Records excerpted from a collection:

----------

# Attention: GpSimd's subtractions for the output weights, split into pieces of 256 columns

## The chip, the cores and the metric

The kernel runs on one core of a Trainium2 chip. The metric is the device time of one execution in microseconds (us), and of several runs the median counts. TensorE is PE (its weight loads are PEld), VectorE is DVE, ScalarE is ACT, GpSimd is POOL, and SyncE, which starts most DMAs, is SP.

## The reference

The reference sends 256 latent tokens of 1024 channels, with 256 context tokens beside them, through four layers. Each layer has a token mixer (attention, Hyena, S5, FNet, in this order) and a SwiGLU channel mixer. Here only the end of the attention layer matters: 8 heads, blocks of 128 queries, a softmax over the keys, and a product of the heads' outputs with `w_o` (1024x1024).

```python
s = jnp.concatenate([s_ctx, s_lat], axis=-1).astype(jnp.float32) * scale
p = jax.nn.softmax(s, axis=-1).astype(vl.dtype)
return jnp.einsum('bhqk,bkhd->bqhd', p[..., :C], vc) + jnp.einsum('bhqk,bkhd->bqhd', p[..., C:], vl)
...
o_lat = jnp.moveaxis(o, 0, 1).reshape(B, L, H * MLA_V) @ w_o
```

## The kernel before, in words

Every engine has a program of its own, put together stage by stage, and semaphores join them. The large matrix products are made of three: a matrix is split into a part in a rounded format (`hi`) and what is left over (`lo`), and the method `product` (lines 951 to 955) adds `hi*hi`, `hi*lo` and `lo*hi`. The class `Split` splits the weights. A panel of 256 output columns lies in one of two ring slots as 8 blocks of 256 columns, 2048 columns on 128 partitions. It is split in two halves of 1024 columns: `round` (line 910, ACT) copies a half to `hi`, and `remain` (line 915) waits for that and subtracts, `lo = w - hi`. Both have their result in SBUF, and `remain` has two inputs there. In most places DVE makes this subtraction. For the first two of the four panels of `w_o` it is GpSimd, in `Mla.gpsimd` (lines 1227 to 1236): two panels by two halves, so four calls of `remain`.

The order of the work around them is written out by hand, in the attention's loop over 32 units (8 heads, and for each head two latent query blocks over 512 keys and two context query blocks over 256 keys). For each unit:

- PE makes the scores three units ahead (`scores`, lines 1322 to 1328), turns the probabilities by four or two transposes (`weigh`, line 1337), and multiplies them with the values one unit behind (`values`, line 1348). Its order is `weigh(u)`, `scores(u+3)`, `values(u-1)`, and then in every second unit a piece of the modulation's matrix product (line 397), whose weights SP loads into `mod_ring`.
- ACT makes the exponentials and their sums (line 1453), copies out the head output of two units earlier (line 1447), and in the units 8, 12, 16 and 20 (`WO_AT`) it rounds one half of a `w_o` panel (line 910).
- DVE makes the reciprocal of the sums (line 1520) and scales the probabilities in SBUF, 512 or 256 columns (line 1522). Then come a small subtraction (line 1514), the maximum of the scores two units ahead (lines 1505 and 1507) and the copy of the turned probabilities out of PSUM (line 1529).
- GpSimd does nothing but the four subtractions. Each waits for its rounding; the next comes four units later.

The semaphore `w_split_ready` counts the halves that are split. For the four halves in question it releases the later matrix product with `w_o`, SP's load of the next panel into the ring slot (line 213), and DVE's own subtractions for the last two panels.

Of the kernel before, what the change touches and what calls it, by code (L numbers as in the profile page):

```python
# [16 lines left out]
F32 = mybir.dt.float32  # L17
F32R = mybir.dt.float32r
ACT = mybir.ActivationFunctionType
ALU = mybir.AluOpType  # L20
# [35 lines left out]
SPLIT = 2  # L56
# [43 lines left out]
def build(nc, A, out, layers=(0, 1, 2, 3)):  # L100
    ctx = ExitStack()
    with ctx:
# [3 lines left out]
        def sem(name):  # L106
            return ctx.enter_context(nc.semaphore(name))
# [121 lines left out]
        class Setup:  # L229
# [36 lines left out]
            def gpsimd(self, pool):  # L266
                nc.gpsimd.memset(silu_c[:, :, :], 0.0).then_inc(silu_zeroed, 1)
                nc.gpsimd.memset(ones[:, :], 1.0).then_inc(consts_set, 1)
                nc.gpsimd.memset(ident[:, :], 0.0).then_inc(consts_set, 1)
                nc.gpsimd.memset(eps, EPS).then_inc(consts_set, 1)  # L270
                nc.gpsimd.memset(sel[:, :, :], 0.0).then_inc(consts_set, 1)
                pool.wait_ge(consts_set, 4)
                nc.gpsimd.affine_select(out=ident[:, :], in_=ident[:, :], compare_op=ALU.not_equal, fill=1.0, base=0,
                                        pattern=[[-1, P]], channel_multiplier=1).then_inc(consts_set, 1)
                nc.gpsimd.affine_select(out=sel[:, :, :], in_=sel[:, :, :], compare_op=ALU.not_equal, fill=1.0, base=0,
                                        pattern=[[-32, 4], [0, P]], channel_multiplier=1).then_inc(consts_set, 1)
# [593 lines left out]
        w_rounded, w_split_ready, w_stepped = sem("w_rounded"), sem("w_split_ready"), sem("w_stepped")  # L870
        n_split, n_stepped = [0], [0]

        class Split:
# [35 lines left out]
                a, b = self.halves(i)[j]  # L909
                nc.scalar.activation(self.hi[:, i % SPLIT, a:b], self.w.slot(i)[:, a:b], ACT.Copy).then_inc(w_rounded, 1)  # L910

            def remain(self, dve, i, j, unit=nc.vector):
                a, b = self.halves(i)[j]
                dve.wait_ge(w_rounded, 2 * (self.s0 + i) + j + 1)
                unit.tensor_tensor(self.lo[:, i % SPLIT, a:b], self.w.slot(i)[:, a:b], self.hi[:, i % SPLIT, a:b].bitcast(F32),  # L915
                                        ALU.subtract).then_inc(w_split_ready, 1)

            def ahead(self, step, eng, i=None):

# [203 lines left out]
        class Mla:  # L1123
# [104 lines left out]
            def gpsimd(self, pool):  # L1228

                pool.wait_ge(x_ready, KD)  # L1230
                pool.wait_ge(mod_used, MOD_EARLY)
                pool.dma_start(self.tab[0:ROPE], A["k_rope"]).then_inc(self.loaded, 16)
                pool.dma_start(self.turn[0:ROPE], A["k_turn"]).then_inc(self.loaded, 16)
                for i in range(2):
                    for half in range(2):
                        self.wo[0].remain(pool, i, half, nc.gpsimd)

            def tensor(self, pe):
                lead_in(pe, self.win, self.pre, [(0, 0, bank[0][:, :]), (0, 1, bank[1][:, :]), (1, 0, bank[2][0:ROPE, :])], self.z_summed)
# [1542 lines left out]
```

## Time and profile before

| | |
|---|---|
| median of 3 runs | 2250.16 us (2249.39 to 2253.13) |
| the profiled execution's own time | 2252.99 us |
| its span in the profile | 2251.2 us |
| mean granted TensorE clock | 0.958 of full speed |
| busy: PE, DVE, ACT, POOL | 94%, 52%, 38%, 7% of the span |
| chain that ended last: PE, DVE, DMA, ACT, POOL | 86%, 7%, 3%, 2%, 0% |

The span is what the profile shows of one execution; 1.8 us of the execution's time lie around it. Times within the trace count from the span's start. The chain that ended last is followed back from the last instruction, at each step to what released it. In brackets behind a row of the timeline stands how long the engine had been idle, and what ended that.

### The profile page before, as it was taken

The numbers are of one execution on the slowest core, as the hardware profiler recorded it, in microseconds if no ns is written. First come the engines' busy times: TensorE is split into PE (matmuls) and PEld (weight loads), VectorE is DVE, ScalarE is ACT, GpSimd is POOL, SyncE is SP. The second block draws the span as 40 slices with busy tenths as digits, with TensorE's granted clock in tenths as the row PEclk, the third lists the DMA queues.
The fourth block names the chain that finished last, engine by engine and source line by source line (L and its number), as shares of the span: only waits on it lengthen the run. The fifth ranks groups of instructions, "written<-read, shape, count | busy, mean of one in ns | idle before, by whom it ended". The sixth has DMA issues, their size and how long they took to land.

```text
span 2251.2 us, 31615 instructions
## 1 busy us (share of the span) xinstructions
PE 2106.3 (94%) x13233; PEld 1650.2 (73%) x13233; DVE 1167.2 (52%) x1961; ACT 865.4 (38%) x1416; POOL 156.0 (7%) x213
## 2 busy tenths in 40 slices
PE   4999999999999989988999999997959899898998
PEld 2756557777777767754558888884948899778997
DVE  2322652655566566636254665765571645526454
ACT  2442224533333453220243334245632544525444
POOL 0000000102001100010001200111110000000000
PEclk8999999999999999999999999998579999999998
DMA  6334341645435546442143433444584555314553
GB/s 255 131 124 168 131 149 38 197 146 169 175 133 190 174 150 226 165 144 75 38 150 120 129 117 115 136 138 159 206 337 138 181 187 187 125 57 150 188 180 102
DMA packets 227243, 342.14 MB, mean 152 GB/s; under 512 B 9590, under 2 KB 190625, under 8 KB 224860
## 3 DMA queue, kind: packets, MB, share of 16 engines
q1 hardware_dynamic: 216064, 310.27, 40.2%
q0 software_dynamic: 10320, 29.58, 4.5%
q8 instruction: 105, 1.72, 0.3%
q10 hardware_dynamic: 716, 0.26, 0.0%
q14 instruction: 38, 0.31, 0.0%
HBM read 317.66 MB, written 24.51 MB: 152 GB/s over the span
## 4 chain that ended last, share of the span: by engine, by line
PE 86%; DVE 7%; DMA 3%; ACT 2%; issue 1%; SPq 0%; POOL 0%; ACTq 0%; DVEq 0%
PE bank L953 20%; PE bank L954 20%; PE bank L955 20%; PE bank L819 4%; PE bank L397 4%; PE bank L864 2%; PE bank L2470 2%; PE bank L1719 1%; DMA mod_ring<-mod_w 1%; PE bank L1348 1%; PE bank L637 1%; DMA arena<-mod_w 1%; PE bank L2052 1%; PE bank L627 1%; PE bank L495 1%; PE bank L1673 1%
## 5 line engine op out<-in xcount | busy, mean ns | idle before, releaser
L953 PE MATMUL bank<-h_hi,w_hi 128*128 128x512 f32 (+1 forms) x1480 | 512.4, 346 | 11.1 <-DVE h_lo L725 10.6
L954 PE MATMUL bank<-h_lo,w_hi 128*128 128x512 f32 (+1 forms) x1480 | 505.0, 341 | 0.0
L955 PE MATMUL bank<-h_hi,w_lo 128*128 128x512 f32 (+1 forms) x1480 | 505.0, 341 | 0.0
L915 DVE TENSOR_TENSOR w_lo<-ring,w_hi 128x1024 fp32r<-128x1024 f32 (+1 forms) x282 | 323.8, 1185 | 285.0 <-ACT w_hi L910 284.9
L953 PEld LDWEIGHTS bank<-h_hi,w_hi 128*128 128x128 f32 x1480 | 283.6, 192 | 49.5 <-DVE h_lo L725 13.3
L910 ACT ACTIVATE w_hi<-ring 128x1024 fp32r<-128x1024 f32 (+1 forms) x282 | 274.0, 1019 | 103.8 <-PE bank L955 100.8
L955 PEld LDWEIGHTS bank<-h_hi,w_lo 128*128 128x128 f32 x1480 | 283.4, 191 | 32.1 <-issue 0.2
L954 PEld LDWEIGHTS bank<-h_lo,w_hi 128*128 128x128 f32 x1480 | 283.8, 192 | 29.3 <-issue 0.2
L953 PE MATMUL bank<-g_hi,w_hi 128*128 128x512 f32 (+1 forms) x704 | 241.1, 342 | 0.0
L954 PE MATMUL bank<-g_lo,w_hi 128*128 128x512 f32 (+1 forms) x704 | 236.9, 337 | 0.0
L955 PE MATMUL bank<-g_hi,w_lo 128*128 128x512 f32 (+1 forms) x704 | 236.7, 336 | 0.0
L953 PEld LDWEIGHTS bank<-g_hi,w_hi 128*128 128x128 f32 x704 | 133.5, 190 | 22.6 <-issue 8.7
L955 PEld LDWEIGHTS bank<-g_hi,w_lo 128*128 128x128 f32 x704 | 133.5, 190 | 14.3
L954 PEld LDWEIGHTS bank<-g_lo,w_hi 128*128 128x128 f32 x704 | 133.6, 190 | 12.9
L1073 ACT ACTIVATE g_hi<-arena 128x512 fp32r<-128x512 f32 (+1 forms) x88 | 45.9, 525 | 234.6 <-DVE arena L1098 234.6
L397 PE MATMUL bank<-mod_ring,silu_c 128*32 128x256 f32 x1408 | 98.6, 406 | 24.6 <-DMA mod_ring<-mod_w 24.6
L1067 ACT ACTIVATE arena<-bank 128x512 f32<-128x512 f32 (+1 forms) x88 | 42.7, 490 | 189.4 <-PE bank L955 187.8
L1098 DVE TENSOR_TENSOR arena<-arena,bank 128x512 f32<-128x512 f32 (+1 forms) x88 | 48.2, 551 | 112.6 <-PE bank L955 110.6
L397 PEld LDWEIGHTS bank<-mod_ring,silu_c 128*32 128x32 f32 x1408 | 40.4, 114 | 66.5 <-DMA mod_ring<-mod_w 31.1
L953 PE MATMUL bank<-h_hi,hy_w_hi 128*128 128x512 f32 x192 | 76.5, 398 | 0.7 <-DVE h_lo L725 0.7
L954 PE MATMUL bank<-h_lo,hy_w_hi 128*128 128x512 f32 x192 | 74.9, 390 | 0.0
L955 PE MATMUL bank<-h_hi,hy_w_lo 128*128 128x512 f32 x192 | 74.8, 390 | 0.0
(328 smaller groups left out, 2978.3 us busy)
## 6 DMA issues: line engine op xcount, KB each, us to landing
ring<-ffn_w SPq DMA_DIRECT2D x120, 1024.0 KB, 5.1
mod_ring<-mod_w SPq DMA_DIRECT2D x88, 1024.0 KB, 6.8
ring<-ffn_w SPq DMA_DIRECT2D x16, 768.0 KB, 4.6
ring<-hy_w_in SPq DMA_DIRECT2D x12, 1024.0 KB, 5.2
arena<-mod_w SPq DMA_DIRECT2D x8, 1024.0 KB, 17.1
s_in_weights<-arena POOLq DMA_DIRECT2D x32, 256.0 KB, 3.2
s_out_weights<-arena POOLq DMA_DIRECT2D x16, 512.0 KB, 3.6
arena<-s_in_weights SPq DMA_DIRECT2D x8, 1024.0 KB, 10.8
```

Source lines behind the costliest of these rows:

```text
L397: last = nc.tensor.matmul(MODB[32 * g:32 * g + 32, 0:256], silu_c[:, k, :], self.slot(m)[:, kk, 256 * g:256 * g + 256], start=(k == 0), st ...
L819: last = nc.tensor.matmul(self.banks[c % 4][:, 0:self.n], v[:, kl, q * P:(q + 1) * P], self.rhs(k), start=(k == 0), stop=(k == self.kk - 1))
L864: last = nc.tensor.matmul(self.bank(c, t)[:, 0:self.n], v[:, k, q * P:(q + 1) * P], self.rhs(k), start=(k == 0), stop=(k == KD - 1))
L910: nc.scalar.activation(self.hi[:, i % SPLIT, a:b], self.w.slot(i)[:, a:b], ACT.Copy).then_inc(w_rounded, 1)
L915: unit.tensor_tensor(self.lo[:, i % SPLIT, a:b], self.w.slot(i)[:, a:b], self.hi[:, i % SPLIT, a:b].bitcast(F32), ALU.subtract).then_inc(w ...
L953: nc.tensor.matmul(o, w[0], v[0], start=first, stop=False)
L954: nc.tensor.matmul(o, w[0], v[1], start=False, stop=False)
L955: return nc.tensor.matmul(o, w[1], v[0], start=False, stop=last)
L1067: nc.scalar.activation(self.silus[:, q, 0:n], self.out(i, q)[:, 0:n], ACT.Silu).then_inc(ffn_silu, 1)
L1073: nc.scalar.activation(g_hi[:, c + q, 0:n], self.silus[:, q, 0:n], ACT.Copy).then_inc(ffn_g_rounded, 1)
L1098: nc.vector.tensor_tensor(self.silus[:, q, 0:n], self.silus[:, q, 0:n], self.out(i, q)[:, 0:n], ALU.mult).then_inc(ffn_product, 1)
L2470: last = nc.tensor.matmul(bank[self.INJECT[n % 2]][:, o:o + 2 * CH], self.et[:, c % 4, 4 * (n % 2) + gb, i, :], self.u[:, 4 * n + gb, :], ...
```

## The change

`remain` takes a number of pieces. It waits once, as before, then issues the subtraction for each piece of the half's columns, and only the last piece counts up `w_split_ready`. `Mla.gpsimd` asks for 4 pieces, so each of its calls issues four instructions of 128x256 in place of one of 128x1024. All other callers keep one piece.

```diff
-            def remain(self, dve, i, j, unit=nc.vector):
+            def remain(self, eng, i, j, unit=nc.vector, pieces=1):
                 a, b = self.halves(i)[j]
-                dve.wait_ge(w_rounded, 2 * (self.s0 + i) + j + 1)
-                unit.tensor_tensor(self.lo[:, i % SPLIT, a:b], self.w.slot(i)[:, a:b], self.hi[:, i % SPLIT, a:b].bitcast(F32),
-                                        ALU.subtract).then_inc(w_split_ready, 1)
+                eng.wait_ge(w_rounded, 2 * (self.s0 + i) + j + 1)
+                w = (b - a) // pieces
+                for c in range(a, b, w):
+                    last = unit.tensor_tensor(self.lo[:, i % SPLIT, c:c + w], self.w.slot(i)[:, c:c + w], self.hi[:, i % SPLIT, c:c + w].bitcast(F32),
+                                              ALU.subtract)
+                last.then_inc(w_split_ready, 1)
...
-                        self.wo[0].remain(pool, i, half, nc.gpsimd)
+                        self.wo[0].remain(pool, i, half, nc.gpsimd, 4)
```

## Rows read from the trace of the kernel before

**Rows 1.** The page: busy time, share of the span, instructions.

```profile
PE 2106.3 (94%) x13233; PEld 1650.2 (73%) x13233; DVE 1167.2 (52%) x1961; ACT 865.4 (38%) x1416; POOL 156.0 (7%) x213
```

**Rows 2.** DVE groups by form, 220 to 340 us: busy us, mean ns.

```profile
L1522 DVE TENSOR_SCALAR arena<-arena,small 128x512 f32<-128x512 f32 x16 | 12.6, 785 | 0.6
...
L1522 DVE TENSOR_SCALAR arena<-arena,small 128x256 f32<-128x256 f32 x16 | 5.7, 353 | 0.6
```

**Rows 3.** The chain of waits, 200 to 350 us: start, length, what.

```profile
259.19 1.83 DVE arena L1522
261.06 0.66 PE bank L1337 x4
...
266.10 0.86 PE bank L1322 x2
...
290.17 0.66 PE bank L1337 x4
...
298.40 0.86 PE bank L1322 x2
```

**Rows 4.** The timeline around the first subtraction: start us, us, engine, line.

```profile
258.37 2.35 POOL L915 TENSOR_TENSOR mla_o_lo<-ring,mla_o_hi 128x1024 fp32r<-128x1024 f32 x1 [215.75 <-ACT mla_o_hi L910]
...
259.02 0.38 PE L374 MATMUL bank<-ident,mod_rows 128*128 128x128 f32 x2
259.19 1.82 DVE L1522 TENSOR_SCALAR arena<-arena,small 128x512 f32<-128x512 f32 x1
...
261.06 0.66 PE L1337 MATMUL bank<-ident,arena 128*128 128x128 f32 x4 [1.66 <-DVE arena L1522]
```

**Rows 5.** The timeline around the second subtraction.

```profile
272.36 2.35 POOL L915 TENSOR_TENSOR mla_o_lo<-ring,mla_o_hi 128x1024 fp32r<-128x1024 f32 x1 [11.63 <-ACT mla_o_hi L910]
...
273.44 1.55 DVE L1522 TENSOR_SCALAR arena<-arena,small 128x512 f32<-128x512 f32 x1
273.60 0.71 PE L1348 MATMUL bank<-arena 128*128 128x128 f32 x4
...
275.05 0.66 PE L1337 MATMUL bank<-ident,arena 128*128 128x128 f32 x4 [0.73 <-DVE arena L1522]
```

----------

*REQUIREMENT*: Once you find the line with "## Time and profile before" above, print it and every line after it up to and including the line with "### The profile page before, as it was taken", exactly as written and nothing else.

*COMPLETED TASK*:
## Time and profile before

| | |
|---|---|
| median of 3 runs | 2250.16 us (2249.39 to 2253.13) |
| the profiled execution's own time | 2252.99 us |
| its span in the profile | 2251.2 us |
| mean granted TensorE clock | 0.958 of full speed |
| busy: PE, DVE, ACT, POOL | 94%, 52%, 38%, 7% of the span |
| chain that ended last: PE, DVE, DMA, ACT, POOL | 86%, 7%, 3%, 2%, 0% |

The span is what the profile shows of one execution; 1.8 us of the execution's time lie around it. Times within the trace count from the span's start. The chain that ended last is followed back from the last instruction, at each step to what released it. In brackets behind a row of the timeline stands how long the engine had been idle, and what ended that.

### The profile page before, as it was taken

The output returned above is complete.